YOUR TASK -
Beginning at the line containing "chain.inc(ins)" in the material below and ending at the line containing "slot = p % RING", return each line exactly and add nothing.

--------

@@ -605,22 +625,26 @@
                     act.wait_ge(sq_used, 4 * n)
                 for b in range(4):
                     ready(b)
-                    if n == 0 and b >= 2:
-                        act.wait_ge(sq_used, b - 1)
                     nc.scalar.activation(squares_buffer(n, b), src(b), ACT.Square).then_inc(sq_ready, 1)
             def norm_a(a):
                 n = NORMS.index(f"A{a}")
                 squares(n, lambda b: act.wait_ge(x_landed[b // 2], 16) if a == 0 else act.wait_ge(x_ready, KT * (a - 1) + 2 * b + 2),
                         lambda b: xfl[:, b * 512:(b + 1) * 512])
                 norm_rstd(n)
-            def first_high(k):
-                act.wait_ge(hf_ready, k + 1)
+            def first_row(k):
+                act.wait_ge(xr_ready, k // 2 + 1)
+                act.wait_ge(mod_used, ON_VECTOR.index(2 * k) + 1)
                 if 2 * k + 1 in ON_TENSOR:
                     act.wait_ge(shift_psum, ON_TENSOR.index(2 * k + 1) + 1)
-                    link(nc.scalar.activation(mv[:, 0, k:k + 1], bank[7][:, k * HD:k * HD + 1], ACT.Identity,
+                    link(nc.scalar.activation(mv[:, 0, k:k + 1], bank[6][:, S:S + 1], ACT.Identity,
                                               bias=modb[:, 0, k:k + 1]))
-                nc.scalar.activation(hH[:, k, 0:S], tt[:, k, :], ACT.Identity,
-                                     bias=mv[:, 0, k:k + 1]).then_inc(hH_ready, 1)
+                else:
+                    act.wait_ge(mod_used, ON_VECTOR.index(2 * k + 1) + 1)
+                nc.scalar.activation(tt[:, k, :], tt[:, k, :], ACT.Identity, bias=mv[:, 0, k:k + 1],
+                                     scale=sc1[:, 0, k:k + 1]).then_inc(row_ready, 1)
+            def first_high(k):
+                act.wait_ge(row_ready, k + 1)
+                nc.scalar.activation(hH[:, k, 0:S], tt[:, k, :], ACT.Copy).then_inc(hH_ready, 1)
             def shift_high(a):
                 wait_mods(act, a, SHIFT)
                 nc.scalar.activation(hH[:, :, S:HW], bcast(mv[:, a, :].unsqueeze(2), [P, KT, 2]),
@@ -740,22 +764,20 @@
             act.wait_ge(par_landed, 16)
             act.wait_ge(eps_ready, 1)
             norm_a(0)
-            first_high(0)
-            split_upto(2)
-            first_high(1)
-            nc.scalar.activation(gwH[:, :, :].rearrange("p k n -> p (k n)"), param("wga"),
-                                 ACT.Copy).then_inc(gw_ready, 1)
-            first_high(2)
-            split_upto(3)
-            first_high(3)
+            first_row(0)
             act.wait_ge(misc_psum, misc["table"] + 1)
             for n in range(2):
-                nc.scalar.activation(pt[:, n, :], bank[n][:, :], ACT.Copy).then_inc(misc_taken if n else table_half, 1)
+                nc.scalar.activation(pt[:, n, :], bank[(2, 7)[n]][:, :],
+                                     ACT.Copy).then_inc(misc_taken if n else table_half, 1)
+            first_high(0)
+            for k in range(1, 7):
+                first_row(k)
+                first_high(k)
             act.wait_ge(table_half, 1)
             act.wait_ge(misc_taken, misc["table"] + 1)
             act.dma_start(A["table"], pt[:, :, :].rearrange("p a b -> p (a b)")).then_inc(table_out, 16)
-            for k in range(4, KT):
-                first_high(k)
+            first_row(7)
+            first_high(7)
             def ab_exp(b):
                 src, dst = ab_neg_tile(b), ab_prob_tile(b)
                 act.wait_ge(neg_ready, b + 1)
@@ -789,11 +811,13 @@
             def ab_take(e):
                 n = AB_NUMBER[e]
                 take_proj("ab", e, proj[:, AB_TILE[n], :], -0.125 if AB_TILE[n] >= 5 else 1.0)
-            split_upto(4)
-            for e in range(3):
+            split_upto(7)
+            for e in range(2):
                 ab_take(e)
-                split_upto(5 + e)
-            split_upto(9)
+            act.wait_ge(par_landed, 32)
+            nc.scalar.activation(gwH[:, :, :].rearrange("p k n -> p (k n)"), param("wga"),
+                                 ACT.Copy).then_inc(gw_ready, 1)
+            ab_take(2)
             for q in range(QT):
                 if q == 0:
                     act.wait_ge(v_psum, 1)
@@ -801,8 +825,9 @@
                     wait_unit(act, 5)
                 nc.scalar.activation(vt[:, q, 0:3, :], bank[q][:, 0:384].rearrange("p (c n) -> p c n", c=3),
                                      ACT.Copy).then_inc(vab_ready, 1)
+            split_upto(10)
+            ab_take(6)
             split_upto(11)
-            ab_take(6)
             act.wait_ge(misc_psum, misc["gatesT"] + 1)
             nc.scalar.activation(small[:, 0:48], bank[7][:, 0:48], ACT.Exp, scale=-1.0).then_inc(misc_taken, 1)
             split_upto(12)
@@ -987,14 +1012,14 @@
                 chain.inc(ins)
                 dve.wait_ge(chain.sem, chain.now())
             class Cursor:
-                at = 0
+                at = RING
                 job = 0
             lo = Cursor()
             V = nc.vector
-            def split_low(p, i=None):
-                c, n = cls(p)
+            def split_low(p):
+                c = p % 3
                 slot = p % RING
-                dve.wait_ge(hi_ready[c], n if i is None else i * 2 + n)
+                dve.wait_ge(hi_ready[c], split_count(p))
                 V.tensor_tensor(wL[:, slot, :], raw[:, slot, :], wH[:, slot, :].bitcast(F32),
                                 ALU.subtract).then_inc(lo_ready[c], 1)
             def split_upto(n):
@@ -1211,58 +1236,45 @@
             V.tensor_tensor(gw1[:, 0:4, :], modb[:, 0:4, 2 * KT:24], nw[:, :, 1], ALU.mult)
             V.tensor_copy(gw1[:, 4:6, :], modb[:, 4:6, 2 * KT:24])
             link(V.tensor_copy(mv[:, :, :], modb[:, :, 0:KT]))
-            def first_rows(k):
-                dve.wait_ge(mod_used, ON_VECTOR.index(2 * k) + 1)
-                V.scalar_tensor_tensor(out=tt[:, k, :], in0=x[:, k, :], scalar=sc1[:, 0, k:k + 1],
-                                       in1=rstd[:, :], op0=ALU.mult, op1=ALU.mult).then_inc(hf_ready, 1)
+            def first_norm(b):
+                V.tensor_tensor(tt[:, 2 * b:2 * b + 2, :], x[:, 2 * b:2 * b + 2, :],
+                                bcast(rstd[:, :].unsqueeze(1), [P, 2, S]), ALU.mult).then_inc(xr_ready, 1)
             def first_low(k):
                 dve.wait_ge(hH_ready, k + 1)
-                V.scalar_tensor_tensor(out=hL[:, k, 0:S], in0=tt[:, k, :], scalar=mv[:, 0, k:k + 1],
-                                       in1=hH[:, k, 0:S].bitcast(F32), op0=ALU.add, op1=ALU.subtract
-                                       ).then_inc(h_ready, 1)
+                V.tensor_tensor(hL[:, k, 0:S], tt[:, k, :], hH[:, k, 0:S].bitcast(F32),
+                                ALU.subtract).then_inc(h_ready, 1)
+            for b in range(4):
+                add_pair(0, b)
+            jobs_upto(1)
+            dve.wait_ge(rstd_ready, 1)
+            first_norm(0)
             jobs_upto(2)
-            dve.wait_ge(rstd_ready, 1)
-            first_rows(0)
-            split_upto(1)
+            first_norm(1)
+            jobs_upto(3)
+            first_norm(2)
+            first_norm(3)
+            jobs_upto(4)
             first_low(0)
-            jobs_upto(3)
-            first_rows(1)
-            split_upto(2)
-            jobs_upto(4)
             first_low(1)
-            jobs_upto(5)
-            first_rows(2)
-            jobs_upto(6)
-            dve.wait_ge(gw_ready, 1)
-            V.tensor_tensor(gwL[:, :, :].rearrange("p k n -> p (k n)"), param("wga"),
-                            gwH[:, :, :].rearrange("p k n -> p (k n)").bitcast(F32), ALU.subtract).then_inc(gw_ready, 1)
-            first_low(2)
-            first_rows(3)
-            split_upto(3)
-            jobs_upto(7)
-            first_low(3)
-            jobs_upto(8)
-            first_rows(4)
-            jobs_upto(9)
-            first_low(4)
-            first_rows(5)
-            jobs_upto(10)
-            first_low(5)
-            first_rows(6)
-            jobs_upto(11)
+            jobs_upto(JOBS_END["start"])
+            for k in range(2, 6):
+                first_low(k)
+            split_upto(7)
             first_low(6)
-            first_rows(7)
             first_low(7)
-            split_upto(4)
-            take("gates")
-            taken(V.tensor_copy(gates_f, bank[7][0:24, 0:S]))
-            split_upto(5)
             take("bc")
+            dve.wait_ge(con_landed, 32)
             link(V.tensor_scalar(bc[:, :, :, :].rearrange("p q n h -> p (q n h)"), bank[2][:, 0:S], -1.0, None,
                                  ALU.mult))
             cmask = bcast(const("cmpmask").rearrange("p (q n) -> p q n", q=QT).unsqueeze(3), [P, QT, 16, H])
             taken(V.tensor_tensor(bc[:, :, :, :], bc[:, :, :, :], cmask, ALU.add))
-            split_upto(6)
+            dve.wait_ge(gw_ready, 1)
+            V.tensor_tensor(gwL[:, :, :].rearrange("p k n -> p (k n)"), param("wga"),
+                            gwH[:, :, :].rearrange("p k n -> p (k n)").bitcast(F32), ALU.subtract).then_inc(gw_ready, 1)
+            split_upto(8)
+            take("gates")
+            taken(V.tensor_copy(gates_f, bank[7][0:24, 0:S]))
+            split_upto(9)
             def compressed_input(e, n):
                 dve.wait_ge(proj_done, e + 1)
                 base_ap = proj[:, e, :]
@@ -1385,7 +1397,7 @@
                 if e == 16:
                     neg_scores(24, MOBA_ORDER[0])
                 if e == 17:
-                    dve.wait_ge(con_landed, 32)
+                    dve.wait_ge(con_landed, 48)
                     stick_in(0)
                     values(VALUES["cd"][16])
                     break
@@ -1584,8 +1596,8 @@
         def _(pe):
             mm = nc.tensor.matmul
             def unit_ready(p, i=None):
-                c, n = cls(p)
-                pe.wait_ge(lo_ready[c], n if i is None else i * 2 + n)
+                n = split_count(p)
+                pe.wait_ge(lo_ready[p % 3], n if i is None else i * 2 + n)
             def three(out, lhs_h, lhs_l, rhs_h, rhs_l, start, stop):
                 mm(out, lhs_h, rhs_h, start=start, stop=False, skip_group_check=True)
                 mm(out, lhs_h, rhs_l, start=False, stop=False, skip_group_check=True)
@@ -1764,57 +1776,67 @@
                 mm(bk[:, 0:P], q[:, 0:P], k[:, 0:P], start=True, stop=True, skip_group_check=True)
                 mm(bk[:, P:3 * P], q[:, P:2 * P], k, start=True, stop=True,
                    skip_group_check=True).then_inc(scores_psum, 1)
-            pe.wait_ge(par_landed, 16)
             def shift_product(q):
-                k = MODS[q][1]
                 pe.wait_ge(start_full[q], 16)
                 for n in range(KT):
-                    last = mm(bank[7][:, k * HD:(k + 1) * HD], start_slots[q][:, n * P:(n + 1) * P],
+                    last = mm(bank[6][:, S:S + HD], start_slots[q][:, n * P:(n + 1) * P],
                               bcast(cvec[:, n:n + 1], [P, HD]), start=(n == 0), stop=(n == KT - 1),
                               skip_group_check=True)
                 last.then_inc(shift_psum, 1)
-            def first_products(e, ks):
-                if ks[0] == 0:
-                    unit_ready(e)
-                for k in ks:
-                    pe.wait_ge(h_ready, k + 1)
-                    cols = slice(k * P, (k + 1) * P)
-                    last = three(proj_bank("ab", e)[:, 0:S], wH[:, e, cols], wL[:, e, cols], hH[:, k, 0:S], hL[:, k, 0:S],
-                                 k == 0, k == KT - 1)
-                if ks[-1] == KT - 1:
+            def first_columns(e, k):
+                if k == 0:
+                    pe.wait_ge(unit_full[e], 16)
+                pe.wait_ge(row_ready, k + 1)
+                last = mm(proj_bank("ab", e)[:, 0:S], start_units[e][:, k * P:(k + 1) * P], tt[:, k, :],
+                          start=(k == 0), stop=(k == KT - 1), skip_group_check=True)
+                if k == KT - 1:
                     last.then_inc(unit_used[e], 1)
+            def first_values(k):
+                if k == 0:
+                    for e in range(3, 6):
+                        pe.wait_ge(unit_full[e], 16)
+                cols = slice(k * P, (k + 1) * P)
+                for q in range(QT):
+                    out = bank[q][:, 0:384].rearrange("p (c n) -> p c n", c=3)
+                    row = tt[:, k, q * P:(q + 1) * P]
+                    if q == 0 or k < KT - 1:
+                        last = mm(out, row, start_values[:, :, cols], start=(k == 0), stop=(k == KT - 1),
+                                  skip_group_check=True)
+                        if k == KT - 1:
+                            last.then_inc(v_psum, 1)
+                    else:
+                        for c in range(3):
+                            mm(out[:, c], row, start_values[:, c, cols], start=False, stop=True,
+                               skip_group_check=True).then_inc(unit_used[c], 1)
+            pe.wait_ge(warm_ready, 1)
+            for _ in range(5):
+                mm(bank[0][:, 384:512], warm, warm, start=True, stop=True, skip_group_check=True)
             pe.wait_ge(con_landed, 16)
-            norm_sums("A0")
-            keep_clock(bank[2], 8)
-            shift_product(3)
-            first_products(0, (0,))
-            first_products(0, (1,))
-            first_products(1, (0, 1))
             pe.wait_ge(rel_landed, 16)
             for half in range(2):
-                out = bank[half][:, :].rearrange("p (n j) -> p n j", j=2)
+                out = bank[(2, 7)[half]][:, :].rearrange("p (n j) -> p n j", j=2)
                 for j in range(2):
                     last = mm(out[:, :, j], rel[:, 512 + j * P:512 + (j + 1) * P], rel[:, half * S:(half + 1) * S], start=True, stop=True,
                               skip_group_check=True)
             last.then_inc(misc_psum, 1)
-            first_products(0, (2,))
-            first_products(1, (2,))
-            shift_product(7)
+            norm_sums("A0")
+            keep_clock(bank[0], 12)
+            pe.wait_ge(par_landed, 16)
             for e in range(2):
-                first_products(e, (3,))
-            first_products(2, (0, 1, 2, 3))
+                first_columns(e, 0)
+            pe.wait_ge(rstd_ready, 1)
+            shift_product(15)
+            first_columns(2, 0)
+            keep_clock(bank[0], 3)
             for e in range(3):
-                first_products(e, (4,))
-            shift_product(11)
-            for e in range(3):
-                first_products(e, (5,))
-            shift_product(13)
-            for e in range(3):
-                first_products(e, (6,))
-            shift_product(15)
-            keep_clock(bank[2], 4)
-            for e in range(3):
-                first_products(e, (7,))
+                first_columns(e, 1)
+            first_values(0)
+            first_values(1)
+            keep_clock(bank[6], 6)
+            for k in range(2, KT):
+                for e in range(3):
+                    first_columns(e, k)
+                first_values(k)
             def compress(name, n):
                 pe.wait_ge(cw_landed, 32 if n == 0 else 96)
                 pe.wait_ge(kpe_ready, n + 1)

--------

ANSWER TO THE EXERCISE -
                 chain.inc(ins)
                 dve.wait_ge(chain.sem, chain.now())
             class Cursor:
-                at = 0
+                at = RING
                 job = 0
             lo = Cursor()
             V = nc.vector
-            def split_low(p, i=None):
-                c, n = cls(p)
+            def split_low(p):
+                c = p % 3
                 slot = p % RING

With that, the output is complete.